SOURCE RECORDS START
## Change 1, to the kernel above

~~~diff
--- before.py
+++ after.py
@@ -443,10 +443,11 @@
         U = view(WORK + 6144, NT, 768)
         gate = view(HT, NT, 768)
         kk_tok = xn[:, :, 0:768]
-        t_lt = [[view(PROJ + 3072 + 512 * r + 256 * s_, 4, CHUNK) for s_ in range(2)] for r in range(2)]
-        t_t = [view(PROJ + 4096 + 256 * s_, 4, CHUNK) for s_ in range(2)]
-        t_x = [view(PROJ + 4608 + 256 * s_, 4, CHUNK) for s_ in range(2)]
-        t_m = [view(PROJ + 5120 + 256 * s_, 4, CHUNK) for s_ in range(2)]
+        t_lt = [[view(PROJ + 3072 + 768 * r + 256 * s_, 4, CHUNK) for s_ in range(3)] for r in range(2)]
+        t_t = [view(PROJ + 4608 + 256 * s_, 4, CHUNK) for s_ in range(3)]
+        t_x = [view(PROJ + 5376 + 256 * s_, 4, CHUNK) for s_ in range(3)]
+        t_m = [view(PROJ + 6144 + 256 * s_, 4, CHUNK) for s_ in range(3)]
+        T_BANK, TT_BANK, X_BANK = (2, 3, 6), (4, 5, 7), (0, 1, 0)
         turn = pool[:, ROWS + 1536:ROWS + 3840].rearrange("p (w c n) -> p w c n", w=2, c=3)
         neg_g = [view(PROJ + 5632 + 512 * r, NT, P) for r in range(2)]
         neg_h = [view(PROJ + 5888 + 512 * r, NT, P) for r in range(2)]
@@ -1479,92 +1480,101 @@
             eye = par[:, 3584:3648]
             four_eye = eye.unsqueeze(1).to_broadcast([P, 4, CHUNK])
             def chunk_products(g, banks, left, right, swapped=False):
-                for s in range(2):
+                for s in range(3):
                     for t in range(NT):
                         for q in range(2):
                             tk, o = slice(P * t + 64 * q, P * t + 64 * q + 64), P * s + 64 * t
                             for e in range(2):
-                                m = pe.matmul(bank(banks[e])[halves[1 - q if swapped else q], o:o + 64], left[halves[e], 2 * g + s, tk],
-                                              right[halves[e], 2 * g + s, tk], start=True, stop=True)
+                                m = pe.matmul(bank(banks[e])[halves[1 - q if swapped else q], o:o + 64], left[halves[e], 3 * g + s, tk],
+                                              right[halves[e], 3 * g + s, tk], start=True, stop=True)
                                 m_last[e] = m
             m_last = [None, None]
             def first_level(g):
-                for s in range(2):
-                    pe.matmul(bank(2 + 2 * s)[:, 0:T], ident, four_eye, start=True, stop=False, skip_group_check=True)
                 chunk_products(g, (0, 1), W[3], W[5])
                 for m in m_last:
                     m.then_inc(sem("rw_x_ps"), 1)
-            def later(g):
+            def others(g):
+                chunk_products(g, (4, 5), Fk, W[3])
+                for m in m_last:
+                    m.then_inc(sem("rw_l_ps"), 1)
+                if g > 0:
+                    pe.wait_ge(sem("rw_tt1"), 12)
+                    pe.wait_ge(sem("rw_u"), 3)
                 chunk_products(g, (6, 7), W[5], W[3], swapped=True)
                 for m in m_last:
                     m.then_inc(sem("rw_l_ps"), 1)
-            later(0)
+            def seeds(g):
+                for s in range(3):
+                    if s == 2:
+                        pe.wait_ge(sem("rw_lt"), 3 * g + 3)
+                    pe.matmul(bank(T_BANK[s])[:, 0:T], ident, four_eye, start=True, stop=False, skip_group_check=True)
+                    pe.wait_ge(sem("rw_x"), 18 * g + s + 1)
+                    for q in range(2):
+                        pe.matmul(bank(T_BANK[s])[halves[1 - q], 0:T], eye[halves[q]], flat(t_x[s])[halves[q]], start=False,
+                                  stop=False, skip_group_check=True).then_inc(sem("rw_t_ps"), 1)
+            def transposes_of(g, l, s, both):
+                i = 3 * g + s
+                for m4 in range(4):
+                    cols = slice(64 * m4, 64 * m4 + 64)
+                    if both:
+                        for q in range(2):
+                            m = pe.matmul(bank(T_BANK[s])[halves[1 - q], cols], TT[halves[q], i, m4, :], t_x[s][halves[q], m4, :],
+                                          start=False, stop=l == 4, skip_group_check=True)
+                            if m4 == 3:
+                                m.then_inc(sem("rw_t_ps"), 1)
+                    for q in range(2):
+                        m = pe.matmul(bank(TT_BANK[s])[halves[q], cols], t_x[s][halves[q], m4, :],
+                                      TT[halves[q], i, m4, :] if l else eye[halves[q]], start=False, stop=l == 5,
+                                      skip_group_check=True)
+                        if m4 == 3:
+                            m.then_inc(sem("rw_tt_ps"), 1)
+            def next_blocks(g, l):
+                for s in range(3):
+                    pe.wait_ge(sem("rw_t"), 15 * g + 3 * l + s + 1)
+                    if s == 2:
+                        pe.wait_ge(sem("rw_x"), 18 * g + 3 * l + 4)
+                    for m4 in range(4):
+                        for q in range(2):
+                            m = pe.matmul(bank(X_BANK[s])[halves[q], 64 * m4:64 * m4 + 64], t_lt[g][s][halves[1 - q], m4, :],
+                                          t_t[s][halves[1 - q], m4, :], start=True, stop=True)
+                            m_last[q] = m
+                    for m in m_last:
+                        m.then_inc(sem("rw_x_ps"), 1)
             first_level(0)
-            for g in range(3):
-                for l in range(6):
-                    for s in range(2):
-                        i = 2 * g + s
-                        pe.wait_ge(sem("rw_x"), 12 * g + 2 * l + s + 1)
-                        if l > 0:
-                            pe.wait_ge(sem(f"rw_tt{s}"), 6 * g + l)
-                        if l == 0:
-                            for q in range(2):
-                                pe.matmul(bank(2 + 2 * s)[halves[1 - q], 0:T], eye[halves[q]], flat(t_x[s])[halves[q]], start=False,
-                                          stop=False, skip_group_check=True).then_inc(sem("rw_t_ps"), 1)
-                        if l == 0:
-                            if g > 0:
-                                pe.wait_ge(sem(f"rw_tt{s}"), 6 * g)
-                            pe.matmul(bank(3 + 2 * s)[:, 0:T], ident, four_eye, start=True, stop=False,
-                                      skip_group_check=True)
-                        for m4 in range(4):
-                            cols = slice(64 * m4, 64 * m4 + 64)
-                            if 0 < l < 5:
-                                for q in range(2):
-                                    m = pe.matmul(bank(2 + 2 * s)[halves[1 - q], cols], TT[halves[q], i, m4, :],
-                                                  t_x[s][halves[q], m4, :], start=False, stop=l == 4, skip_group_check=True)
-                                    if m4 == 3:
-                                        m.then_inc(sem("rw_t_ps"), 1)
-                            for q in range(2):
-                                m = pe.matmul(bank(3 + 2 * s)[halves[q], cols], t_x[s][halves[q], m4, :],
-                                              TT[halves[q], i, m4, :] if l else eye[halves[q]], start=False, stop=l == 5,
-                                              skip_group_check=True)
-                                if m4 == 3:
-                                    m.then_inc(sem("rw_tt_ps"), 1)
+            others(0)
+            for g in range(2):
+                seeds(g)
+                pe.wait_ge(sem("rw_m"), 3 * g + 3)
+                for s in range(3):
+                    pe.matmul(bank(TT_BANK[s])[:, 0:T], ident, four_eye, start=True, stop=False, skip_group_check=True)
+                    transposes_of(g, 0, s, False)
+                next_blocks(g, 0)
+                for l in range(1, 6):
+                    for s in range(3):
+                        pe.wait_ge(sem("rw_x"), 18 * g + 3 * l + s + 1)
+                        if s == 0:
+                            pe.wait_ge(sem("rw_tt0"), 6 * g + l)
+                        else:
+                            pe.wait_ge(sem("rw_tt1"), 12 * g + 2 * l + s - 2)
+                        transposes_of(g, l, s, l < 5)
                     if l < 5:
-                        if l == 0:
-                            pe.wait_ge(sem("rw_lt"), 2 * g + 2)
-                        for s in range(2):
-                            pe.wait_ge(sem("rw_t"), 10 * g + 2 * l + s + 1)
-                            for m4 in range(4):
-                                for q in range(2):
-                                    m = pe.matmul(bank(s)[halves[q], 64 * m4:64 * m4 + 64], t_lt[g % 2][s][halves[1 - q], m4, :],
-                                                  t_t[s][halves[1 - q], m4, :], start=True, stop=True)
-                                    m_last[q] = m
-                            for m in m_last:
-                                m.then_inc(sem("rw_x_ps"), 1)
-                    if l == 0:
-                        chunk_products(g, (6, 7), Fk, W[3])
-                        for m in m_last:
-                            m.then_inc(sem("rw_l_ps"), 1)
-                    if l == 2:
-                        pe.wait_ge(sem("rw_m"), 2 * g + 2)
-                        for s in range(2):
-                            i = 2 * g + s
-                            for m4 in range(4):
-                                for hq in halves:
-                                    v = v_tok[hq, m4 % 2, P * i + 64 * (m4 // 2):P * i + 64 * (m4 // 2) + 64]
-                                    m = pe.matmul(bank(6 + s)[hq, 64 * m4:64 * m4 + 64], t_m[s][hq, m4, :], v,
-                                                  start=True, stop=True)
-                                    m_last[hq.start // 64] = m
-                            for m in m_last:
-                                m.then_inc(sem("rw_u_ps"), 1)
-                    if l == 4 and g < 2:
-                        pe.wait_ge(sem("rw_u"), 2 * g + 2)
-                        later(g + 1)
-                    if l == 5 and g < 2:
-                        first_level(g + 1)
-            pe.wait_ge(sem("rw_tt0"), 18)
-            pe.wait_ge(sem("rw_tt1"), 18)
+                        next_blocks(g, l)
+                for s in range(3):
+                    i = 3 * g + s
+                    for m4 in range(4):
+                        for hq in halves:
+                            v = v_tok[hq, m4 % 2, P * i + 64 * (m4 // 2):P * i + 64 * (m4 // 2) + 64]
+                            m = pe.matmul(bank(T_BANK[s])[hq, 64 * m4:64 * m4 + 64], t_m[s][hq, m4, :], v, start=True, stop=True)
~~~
SOURCE RECORDS END
Produce the lines from the top of the listing through the "neg_h = [view(PROJ" line exactly as they appear, with no additional output.

## Change 1, to the kernel above

~~~diff
--- before.py
+++ after.py
@@ -443,10 +443,11 @@
         U = view(WORK + 6144, NT, 768)
         gate = view(HT, NT, 768)
         kk_tok = xn[:, :, 0:768]
-        t_lt = [[view(PROJ + 3072 + 512 * r + 256 * s_, 4, CHUNK) for s_ in range(2)] for r in range(2)]
-        t_t = [view(PROJ + 4096 + 256 * s_, 4, CHUNK) for s_ in range(2)]
-        t_x = [view(PROJ + 4608 + 256 * s_, 4, CHUNK) for s_ in range(2)]
-        t_m = [view(PROJ + 5120 + 256 * s_, 4, CHUNK) for s_ in range(2)]
+        t_lt = [[view(PROJ + 3072 + 768 * r + 256 * s_, 4, CHUNK) for s_ in range(3)] for r in range(2)]
+        t_t = [view(PROJ + 4608 + 256 * s_, 4, CHUNK) for s_ in range(3)]
+        t_x = [view(PROJ + 5376 + 256 * s_, 4, CHUNK) for s_ in range(3)]
+        t_m = [view(PROJ + 6144 + 256 * s_, 4, CHUNK) for s_ in range(3)]
+        T_BANK, TT_BANK, X_BANK = (2, 3, 6), (4, 5, 7), (0, 1, 0)
         turn = pool[:, ROWS + 1536:ROWS + 3840].rearrange("p (w c n) -> p w c n", w=2, c=3)
         neg_g = [view(PROJ + 5632 + 512 * r, NT, P) for r in range(2)]
         neg_h = [view(PROJ + 5888 + 512 * r, NT, P) for r in range(2)]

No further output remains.